### TASK STATEMENT
The line containing "The easiest place" marks the end: restate word for word every line from the first line of the entries below through that one.

Dataset items:

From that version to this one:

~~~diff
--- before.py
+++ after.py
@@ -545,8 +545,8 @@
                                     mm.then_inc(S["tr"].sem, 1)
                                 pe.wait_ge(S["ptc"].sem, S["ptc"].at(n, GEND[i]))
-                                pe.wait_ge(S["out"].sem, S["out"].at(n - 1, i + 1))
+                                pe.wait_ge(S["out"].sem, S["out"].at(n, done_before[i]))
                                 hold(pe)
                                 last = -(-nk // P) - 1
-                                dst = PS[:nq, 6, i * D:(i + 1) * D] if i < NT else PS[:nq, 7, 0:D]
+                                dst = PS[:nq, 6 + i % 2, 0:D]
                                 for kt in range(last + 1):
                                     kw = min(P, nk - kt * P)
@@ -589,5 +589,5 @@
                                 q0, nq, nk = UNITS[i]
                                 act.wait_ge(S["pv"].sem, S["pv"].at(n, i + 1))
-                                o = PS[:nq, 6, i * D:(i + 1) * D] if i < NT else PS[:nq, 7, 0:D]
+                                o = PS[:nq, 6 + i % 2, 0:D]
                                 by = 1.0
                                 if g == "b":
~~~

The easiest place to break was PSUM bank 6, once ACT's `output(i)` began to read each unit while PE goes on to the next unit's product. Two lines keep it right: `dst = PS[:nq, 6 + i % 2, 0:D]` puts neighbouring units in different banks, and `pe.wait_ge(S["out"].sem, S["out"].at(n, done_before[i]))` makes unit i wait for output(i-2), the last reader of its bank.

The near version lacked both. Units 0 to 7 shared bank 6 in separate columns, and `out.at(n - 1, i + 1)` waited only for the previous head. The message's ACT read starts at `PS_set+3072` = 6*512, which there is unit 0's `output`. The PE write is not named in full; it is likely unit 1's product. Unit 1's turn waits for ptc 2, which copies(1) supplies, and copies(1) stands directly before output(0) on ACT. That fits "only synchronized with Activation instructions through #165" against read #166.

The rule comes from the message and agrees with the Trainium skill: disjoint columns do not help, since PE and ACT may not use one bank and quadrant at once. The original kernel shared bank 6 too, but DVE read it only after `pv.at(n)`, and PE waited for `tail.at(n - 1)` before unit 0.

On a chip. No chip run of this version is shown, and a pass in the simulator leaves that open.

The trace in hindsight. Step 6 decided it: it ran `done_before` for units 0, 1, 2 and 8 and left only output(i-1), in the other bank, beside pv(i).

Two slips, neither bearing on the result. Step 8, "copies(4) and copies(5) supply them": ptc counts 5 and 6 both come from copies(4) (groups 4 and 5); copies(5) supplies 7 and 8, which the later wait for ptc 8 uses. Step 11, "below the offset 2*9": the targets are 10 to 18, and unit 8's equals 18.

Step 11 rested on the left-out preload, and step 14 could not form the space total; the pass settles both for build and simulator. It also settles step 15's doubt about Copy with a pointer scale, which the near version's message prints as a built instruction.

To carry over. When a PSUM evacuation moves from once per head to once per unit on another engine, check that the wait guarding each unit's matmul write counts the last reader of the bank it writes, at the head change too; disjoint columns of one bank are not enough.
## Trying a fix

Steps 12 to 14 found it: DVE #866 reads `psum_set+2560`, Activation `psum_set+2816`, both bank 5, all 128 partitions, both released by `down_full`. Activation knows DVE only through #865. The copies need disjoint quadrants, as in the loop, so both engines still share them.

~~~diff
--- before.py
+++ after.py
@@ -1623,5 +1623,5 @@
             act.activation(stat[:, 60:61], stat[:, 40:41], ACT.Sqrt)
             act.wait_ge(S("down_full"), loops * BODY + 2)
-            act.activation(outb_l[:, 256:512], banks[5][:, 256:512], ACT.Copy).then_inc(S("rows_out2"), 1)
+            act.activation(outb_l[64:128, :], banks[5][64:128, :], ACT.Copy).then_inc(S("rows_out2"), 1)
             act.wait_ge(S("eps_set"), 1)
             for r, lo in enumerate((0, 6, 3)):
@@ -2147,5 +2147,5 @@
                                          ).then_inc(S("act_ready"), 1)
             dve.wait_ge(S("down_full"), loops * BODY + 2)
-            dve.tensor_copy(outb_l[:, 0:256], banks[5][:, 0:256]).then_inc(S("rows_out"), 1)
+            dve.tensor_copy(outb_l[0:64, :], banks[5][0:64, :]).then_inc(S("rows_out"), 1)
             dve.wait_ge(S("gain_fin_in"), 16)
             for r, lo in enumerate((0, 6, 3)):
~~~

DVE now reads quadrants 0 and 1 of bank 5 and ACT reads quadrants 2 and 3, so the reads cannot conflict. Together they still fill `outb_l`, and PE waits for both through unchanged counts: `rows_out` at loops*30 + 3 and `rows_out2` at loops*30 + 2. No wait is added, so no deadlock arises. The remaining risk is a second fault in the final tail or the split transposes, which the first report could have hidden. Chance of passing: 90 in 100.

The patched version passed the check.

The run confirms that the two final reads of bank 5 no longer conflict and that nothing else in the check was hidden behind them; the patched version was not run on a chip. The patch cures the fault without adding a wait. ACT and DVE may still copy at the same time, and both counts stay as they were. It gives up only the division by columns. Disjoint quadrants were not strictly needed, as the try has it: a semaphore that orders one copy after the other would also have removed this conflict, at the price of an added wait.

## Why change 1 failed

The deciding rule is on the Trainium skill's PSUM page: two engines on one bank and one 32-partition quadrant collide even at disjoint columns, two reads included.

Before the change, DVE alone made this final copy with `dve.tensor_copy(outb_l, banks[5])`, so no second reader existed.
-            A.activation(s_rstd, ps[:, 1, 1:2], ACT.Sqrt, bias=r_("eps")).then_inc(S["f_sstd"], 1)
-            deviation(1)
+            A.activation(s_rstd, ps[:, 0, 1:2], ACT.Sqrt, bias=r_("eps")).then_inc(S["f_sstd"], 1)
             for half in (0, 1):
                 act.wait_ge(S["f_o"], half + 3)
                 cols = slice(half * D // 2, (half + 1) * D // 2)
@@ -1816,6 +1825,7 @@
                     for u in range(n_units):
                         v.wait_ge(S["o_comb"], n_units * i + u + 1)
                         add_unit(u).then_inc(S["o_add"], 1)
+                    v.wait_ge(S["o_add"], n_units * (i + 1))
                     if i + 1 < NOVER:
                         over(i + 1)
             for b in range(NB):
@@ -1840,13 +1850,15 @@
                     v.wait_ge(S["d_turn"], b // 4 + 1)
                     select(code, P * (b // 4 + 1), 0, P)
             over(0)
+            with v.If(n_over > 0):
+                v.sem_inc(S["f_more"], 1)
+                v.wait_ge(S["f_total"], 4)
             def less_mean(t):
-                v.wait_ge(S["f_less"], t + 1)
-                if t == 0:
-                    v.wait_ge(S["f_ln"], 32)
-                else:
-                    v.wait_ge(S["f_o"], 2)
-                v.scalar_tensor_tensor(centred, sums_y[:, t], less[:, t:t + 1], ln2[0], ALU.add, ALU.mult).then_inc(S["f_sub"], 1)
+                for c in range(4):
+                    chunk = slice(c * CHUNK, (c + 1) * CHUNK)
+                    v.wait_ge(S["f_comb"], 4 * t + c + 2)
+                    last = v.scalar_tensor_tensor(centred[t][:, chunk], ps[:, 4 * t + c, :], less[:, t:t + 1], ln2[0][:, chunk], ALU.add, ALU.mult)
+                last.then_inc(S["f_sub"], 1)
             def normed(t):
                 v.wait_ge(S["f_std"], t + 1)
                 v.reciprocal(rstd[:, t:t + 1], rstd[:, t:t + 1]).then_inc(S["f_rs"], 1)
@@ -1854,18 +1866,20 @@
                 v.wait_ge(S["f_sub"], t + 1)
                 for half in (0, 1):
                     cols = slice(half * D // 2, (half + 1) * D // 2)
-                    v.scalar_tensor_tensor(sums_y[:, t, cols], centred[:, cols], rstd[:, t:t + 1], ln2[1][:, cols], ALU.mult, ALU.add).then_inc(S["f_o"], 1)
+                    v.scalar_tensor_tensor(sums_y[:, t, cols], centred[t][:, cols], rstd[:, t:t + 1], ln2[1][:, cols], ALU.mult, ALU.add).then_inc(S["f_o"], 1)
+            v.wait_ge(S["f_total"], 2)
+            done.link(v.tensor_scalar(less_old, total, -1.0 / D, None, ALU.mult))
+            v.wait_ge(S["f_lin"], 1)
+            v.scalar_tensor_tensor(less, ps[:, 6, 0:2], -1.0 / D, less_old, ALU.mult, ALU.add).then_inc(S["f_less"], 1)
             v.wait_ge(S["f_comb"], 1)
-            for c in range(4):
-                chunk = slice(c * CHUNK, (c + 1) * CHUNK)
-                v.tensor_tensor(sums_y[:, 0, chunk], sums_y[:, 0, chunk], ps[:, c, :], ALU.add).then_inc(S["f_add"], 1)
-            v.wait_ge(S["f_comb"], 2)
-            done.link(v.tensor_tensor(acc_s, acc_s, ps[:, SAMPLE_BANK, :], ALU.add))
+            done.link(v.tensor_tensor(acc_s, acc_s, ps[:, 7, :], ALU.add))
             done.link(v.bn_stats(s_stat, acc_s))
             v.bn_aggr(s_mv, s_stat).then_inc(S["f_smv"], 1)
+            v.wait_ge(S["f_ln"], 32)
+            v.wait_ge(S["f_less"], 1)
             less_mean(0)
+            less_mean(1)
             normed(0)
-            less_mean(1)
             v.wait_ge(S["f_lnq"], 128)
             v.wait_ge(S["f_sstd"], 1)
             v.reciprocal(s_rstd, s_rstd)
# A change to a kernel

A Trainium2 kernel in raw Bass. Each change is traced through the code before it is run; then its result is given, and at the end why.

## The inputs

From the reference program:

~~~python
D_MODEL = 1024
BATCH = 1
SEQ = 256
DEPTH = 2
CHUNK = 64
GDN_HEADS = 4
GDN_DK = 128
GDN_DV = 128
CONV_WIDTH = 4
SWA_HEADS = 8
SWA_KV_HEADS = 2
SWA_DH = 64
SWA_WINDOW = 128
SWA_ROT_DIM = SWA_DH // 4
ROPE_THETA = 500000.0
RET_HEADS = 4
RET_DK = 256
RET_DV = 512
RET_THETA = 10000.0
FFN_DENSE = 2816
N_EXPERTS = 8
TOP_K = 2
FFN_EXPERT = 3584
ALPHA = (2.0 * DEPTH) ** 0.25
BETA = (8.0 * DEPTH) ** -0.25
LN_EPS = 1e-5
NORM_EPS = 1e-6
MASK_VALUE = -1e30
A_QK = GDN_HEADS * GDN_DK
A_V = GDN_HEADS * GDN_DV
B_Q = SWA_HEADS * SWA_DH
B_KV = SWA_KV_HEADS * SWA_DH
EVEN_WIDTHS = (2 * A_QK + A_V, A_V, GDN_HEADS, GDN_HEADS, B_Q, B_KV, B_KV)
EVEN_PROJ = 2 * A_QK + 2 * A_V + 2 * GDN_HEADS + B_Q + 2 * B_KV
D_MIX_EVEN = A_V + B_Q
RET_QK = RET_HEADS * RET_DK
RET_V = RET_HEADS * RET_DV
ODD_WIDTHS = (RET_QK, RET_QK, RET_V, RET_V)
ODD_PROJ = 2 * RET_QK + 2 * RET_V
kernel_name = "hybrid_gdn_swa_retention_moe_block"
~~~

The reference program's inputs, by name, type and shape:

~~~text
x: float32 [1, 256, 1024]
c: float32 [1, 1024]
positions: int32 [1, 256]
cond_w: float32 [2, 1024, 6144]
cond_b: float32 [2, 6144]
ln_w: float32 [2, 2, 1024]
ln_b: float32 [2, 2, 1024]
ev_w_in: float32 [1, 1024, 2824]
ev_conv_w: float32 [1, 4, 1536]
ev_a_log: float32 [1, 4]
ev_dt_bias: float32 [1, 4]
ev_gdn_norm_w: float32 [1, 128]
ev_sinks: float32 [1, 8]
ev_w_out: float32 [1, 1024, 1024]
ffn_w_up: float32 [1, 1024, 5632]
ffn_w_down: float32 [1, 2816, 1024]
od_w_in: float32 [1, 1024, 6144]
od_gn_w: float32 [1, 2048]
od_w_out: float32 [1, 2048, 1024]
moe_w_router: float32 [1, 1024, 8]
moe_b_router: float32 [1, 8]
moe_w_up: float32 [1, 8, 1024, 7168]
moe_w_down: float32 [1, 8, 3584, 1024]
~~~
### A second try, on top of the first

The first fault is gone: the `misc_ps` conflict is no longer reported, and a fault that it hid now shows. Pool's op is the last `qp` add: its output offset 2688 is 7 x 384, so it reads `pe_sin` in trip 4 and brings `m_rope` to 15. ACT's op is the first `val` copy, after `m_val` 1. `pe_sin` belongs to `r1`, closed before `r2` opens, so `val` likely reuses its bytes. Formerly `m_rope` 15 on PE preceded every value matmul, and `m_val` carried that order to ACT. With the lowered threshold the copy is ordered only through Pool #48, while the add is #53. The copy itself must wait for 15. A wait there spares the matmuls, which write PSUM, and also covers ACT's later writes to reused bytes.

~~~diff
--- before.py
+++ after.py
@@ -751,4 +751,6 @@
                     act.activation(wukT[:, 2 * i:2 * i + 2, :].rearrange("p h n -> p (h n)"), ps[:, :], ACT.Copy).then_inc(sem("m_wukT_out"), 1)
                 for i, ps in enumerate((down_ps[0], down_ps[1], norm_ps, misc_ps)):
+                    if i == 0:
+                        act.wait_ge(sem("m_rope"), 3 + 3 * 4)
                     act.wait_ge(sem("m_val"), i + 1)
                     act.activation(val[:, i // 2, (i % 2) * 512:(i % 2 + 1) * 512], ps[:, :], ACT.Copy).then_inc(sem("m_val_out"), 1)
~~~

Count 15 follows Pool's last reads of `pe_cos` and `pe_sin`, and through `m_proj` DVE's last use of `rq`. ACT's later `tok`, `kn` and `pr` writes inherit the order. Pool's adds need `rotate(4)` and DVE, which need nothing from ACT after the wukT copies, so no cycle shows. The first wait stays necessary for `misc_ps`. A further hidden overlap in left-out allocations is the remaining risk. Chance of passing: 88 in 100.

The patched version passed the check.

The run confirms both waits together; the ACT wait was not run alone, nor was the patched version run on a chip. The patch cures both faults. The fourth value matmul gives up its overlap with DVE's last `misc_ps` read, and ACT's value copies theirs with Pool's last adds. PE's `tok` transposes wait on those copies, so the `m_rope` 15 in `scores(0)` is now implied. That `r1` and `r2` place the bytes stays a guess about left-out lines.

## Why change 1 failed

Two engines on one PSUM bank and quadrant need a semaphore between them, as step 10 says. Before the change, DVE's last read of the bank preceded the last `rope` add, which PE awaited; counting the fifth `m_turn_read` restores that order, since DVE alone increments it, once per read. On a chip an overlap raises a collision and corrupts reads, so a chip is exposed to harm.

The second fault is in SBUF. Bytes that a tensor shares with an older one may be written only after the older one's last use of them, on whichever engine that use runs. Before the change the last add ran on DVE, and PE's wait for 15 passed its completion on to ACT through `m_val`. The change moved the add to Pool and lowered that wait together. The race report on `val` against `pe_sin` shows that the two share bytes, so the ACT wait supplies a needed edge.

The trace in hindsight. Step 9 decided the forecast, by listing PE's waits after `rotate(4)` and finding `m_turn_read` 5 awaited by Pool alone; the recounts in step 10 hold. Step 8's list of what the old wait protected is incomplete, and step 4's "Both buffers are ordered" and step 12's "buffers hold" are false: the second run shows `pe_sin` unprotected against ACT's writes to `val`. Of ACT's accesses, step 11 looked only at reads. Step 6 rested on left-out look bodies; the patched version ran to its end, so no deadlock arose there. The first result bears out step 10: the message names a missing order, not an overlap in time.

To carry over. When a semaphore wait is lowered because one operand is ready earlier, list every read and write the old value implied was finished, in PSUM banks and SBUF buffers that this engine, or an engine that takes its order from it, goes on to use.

### ANSWER TO THE EXERCISE
From that version to this one:

~~~diff
--- before.py
+++ after.py
@@ -545,8 +545,8 @@
                                     mm.then_inc(S["tr"].sem, 1)
                                 pe.wait_ge(S["ptc"].sem, S["ptc"].at(n, GEND[i]))
-                                pe.wait_ge(S["out"].sem, S["out"].at(n - 1, i + 1))
+                                pe.wait_ge(S["out"].sem, S["out"].at(n, done_before[i]))
                                 hold(pe)
                                 last = -(-nk // P) - 1
-                                dst = PS[:nq, 6, i * D:(i + 1) * D] if i < NT else PS[:nq, 7, 0:D]
+                                dst = PS[:nq, 6 + i % 2, 0:D]
                                 for kt in range(last + 1):
                                     kw = min(P, nk - kt * P)
@@ -589,5 +589,5 @@
                                 q0, nq, nk = UNITS[i]
                                 act.wait_ge(S["pv"].sem, S["pv"].at(n, i + 1))
-                                o = PS[:nq, 6, i * D:(i + 1) * D] if i < NT else PS[:nq, 7, 0:D]
+                                o = PS[:nq, 6 + i % 2, 0:D]
                                 by = 1.0
                                 if g == "b":
~~~

The easiest place to break was PSUM bank 6, once ACT's `output(i)` began to read each unit while PE goes on to the next unit's product. Two lines keep it right: `dst = PS[:nq, 6 + i % 2, 0:D]` puts neighbouring units in different banks, and `pe.wait_ge(S["out"].sem, S["out"].at(n, done_before[i]))` makes unit i wait for output(i-2), the last reader of its bank.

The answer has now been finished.